__Supplied records__.
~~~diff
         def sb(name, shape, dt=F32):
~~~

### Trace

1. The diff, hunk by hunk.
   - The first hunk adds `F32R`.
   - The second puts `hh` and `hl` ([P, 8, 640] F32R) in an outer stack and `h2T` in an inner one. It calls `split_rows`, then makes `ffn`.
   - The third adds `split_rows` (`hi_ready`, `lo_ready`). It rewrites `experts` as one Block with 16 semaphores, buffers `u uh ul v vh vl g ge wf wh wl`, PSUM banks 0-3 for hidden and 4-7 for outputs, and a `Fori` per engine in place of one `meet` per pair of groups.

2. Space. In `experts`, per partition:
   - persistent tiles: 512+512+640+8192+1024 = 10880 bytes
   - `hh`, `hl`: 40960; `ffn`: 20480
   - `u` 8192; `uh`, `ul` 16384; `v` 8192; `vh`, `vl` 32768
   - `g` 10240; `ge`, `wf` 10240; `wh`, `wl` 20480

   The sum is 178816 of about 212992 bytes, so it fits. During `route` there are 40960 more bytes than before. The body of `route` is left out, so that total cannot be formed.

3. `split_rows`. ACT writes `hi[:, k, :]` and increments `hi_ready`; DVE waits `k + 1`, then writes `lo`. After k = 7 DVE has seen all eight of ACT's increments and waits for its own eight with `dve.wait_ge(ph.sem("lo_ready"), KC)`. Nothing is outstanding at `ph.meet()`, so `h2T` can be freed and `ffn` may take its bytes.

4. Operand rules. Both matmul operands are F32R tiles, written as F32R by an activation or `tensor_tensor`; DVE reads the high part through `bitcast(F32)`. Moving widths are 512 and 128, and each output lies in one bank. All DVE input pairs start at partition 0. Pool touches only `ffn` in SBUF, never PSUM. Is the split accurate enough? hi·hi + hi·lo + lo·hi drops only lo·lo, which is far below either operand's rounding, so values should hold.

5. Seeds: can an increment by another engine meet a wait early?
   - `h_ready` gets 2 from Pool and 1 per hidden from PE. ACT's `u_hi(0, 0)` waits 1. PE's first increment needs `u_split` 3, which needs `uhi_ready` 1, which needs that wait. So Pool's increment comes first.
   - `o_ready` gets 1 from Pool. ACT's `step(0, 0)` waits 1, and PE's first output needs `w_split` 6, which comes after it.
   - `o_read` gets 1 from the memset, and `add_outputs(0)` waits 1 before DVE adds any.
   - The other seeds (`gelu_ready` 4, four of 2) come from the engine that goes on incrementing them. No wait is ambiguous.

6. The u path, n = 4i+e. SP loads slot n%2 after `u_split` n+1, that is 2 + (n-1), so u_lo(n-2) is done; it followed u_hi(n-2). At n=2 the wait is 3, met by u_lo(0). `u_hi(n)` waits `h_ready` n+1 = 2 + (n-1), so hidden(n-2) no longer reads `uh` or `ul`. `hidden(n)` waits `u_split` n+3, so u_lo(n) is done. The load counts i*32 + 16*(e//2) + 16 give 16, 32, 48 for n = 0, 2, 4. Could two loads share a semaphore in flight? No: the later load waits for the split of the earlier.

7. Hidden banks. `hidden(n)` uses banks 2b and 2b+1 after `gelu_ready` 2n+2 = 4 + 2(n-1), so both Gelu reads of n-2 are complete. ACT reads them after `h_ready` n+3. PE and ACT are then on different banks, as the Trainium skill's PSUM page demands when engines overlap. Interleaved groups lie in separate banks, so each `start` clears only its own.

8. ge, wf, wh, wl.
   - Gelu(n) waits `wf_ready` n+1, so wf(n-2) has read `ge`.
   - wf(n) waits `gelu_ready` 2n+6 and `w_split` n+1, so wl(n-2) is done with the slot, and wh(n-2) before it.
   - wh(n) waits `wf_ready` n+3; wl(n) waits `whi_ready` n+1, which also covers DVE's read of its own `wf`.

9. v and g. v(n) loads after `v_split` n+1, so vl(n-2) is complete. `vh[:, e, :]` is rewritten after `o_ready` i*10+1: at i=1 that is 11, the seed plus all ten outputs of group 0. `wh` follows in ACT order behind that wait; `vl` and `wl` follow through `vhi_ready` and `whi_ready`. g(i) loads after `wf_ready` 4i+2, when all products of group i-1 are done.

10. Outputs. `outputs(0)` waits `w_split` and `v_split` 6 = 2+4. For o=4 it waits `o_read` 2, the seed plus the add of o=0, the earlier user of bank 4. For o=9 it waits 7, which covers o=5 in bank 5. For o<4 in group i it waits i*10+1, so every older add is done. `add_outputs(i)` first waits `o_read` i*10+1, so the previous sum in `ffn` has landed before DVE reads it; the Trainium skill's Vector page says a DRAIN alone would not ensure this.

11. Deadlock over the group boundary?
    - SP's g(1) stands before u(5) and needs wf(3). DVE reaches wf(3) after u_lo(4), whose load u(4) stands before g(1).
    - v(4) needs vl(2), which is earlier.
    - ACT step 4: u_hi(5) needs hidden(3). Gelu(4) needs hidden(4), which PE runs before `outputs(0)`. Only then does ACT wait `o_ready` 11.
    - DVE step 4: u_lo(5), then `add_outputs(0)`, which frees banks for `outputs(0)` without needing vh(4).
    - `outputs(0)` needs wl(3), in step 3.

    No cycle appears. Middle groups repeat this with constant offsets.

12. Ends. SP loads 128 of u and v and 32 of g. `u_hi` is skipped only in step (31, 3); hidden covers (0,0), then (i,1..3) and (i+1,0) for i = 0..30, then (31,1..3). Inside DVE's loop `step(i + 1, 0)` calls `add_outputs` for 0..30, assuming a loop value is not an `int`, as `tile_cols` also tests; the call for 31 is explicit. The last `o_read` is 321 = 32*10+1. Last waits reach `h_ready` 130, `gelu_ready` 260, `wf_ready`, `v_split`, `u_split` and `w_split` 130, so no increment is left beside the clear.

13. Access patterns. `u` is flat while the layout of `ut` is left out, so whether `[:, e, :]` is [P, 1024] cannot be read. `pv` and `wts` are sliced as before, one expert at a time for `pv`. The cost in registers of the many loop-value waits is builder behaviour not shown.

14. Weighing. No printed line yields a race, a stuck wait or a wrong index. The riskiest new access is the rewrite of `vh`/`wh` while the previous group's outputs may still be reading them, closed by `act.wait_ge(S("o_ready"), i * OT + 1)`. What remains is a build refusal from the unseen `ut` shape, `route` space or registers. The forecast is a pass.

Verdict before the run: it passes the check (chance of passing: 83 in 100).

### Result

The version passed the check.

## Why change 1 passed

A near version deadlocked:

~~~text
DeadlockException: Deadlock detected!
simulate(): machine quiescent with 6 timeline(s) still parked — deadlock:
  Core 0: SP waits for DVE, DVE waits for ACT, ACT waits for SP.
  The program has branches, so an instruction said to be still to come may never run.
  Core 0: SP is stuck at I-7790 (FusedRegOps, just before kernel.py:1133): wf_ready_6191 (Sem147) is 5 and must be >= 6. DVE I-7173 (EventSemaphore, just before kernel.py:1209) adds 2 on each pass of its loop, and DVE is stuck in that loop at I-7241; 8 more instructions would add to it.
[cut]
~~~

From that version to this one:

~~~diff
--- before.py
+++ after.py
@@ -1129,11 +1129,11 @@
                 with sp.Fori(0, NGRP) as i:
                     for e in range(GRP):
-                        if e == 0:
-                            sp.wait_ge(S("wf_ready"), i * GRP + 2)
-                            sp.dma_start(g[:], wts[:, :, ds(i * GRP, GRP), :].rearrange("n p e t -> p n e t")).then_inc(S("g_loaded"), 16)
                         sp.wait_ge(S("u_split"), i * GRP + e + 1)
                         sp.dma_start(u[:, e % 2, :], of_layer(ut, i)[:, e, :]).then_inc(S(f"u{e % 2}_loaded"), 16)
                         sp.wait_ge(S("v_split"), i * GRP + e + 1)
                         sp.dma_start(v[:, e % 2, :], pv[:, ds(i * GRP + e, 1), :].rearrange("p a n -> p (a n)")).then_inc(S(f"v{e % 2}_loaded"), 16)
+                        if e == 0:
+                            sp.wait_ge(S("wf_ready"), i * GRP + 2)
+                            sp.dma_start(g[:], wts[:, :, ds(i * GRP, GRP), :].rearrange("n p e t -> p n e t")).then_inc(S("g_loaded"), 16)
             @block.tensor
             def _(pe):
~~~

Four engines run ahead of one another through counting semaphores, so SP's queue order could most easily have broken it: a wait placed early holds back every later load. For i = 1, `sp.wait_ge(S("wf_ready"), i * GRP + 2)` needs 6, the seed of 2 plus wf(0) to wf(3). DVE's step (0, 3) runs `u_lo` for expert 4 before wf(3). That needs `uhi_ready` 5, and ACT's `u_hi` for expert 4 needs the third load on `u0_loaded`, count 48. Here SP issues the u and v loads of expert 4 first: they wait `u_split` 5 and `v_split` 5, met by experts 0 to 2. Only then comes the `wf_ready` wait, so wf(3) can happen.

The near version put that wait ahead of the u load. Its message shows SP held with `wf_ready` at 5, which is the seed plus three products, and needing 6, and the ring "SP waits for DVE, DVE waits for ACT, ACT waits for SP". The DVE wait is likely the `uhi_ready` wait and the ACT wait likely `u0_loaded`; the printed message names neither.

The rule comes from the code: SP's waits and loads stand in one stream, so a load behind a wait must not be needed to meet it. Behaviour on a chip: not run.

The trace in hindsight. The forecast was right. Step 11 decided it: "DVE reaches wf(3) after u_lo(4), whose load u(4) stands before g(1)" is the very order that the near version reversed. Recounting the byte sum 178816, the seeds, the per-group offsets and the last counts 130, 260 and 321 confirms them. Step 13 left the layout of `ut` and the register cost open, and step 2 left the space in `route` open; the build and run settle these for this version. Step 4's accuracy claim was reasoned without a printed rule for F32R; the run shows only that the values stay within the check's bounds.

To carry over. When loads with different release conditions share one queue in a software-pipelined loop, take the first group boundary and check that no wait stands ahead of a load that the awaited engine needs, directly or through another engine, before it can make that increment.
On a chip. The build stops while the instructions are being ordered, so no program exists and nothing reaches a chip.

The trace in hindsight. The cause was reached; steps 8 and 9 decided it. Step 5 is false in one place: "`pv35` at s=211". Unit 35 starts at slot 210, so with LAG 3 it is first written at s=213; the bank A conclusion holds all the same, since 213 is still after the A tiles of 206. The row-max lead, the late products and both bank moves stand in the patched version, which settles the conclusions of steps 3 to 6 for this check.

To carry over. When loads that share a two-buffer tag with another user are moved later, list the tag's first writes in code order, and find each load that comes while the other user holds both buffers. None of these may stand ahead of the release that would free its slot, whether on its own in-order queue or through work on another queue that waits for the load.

__Task brief__. Beginning with the line above that contains "- The third", copy each line exactly up to and including the line that contains "take its bytes.", and go no further.

__Answer section__.
   - The third adds `split_rows` (`hi_ready`, `lo_ready`). It rewrites `experts` as one Block with 16 semaphores, buffers `u uh ul v vh vl g ge wf wh wl`, PSUM banks 0-3 for hidden and 4-7 for outputs, and a `Fori` per engine in place of one `meet` per pair of groups.

2. Space. In `experts`, per partition:
   - persistent tiles: 512+512+640+8192+1024 = 10880 bytes
   - `hh`, `hl`: 40960; `ffn`: 20480
   - `u` 8192; `uh`, `ul` 16384; `v` 8192; `vh`, `vl` 32768
   - `g` 10240; `ge`, `wf` 10240; `wh`, `wl` 20480

   The sum is 178816 of about 212992 bytes, so it fits. During `route` there are 40960 more bytes than before. The body of `route` is left out, so that total cannot be formed.

3. `split_rows`. ACT writes `hi[:, k, :]` and increments `hi_ready`; DVE waits `k + 1`, then writes `lo`. After k = 7 DVE has seen all eight of ACT's increments and waits for its own eight with `dve.wait_ge(ph.sem("lo_ready"), KC)`. Nothing is outstanding at `ph.meet()`, so `h2T` can be freed and `ffn` may take its bytes.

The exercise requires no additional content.